== WHAT TO PRODUCE ==
Reproduce, from the lines below, exactly the stretch that begins at the line containing "- In head 0" and ends at the line containing "still in flight.", both included.

== DATA FOR THIS EXERCISE ==
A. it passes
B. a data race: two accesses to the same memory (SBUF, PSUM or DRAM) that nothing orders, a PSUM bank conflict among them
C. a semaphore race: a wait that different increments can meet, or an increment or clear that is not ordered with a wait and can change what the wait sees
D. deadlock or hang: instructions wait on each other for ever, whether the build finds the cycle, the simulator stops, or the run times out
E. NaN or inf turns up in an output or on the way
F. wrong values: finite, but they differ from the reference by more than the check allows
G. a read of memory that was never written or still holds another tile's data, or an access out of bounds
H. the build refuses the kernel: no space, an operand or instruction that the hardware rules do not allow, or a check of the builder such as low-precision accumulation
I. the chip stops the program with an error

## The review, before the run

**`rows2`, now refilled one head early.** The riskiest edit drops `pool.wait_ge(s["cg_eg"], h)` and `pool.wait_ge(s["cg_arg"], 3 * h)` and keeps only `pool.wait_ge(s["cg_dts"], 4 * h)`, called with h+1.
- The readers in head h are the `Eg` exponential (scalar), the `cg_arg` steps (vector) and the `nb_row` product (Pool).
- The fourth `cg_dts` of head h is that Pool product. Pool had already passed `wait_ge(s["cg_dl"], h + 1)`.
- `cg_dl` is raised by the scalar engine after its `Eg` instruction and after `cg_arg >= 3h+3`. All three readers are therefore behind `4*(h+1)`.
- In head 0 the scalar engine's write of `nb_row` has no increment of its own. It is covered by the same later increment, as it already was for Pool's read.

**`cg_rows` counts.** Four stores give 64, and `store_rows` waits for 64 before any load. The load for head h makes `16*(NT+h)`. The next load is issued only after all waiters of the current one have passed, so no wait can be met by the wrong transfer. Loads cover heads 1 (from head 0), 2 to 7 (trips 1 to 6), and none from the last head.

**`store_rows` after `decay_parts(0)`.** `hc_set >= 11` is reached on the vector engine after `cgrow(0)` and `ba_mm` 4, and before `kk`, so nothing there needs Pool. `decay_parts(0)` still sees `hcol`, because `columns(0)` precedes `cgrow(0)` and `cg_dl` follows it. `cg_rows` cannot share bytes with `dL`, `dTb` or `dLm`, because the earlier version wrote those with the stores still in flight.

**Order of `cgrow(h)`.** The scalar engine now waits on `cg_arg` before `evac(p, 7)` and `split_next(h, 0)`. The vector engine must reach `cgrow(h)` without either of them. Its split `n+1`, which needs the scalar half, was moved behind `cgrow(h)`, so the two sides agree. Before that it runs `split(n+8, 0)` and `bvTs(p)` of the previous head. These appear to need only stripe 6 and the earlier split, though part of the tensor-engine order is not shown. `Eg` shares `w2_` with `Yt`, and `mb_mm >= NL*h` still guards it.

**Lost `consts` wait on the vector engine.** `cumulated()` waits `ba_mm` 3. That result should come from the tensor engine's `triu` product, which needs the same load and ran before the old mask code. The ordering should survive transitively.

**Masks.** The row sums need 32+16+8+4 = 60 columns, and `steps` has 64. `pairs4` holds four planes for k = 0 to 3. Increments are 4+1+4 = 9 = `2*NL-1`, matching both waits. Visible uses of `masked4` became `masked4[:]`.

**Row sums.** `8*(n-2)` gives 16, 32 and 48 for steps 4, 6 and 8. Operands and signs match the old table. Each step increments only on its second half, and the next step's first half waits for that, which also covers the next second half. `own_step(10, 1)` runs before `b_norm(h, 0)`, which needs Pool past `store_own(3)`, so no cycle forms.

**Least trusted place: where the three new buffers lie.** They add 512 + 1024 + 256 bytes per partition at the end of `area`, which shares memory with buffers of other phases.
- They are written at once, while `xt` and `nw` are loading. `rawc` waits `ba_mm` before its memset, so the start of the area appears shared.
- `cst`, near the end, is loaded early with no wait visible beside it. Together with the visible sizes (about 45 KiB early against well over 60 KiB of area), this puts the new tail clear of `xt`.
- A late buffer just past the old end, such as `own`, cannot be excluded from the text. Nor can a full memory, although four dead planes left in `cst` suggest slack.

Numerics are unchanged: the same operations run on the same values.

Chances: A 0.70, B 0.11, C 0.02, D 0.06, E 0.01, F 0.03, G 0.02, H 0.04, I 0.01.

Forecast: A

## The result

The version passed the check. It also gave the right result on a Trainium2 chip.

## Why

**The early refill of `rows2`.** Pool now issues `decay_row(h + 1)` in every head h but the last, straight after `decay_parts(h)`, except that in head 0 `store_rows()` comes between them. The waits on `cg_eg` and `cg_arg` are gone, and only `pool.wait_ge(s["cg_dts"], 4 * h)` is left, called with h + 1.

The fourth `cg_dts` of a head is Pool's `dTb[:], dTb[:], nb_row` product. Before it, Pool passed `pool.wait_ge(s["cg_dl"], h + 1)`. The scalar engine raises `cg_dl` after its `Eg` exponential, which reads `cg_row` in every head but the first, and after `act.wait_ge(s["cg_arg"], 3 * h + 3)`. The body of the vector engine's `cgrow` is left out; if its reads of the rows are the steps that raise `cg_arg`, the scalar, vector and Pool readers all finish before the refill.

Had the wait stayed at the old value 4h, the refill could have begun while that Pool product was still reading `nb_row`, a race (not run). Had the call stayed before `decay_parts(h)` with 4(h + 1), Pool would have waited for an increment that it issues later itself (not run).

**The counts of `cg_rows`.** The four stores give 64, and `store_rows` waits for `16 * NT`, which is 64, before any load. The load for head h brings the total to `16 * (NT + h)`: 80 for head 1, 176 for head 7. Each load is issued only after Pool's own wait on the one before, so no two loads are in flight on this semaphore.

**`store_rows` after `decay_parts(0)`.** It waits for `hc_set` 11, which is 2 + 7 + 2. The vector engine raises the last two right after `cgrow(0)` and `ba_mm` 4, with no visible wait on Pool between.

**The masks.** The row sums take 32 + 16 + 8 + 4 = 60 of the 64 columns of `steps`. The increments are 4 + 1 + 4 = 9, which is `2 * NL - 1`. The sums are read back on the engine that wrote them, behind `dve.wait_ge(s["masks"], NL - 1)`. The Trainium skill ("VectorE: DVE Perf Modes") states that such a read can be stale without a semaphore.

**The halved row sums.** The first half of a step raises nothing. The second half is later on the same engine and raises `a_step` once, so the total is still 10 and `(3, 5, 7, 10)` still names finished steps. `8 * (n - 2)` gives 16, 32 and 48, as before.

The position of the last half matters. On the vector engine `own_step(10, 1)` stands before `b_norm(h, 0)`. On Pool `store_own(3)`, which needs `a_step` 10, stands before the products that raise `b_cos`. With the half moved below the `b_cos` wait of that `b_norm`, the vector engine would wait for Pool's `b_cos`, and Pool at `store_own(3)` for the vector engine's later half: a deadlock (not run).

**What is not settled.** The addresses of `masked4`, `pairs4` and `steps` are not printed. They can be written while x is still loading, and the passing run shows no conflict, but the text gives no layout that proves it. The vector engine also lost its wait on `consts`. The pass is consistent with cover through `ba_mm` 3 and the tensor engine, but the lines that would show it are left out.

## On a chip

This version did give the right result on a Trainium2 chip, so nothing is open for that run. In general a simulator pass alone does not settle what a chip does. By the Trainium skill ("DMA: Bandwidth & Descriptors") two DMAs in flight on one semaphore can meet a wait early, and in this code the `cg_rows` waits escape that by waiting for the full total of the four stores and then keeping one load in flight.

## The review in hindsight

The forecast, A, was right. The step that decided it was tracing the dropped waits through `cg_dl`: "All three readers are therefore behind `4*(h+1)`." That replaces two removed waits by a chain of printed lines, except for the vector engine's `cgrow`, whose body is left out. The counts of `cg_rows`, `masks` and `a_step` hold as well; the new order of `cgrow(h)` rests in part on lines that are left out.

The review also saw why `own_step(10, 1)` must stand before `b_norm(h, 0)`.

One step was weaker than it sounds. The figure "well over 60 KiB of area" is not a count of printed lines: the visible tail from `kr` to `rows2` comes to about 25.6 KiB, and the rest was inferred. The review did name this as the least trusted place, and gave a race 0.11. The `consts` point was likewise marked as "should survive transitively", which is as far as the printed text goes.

== SOLUTION FOR THIS PROBLEM ==
- In head 0 the scalar engine's write of `nb_row` has no increment of its own. It is covered by the same later increment, as it already was for Pool's read.

**`cg_rows` counts.** Four stores give 64, and `store_rows` waits for 64 before any load. The load for head h makes `16*(NT+h)`. The next load is issued only after all waiters of the current one have passed, so no wait can be met by the wrong transfer. Loads cover heads 1 (from head 0), 2 to 7 (trips 1 to 6), and none from the last head.

**`store_rows` after `decay_parts(0)`.** `hc_set >= 11` is reached on the vector engine after `cgrow(0)` and `ba_mm` 4, and before `kk`, so nothing there needs Pool. `decay_parts(0)` still sees `hcol`, because `columns(0)` precedes `cgrow(0)` and `cg_dl` follows it. `cg_rows` cannot share bytes with `dL`, `dTb` or `dLm`, because the earlier version wrote those with the stores still in flight.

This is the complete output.